> Exercise directions
If a line in the data below includes the string "noise", please return a copy of it.

> Records from a collection
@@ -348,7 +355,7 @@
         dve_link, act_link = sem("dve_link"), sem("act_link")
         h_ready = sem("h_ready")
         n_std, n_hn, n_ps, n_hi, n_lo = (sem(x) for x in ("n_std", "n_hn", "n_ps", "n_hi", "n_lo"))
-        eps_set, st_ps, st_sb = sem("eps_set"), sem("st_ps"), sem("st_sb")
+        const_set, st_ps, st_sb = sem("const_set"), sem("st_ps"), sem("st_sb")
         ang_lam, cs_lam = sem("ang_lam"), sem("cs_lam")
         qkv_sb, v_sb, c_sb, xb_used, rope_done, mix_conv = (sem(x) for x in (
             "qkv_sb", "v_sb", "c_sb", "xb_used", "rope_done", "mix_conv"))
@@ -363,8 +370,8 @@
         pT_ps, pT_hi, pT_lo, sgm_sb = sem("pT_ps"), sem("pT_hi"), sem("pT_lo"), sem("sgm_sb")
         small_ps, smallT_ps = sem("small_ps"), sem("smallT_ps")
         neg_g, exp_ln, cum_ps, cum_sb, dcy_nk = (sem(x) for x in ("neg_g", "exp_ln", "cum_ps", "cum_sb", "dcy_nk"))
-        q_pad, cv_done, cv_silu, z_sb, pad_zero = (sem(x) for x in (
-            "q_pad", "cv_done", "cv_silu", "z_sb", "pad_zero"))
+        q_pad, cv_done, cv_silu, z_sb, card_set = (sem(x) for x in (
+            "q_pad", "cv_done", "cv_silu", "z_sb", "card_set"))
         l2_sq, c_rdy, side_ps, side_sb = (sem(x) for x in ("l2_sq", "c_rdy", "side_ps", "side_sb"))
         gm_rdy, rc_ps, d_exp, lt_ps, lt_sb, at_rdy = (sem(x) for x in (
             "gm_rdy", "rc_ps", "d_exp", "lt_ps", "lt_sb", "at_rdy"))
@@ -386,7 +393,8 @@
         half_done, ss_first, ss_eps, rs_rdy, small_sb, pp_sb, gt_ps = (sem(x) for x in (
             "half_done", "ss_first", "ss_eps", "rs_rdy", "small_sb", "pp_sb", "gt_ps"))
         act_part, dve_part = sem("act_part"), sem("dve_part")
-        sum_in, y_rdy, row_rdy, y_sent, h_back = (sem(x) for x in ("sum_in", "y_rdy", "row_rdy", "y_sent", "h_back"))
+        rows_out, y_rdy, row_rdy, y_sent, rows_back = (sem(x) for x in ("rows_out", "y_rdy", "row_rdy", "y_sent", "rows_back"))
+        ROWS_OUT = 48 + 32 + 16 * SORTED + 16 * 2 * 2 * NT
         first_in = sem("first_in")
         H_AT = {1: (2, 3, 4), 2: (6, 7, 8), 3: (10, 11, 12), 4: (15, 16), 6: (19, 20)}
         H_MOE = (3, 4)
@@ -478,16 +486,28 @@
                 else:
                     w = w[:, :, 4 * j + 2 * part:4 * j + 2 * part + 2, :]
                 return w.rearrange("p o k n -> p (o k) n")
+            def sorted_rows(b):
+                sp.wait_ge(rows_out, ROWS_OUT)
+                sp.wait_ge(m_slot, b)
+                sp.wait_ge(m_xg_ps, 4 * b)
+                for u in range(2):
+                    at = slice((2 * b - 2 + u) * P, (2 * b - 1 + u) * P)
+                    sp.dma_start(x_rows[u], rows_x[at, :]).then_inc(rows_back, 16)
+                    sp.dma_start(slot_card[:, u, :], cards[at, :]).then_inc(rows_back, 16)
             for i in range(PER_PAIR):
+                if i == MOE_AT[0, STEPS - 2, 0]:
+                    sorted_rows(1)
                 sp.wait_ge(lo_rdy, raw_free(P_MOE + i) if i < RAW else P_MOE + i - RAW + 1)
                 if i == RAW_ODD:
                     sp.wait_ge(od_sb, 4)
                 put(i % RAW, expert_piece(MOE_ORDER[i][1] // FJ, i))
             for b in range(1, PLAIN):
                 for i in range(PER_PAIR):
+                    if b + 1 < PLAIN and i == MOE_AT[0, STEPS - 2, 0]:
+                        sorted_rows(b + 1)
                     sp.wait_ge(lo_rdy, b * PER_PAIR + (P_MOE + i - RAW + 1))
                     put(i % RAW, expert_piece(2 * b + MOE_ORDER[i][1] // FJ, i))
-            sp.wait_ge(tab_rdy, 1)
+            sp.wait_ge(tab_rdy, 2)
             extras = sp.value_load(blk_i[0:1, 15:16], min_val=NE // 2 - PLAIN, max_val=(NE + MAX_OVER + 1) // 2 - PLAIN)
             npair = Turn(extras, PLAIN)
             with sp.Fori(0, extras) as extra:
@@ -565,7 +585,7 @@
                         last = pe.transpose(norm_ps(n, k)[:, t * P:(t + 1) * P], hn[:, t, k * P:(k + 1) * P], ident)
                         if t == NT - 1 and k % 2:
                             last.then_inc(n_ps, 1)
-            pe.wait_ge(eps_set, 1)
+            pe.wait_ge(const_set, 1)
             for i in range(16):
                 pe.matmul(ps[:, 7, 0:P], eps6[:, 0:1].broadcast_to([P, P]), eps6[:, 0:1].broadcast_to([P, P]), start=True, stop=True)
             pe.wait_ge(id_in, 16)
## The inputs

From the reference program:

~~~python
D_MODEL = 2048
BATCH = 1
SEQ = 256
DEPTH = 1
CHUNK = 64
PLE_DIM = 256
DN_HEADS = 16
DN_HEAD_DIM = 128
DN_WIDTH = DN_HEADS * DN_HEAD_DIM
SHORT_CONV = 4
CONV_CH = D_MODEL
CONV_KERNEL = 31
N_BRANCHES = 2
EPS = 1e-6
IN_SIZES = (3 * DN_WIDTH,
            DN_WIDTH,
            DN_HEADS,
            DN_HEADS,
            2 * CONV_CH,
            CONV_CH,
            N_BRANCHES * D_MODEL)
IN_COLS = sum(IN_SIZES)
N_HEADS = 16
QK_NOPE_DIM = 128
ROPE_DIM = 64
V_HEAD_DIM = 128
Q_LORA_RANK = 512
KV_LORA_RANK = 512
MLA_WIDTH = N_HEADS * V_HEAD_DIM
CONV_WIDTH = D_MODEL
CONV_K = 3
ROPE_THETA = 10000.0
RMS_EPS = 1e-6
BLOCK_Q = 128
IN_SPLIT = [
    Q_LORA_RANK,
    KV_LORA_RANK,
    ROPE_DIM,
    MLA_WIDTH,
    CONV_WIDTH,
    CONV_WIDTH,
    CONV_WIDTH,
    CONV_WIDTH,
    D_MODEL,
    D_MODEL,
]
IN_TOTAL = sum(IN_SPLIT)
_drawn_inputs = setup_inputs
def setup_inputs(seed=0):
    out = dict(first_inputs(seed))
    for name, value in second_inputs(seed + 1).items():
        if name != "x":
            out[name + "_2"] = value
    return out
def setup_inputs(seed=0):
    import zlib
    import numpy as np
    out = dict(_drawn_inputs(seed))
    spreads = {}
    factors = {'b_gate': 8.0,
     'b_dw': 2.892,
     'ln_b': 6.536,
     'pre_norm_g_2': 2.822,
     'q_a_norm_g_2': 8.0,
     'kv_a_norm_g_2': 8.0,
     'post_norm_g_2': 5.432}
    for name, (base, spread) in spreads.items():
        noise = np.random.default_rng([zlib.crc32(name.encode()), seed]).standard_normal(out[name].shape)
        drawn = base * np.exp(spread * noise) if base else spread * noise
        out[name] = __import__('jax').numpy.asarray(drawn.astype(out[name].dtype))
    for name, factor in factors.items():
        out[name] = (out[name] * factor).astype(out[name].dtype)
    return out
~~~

> Solution to this task
        noise = np.random.default_rng([zlib.crc32(name.encode()), seed]).standard_normal(out[name].shape)
        drawn = base * np.exp(spread * noise) if base else spread * noise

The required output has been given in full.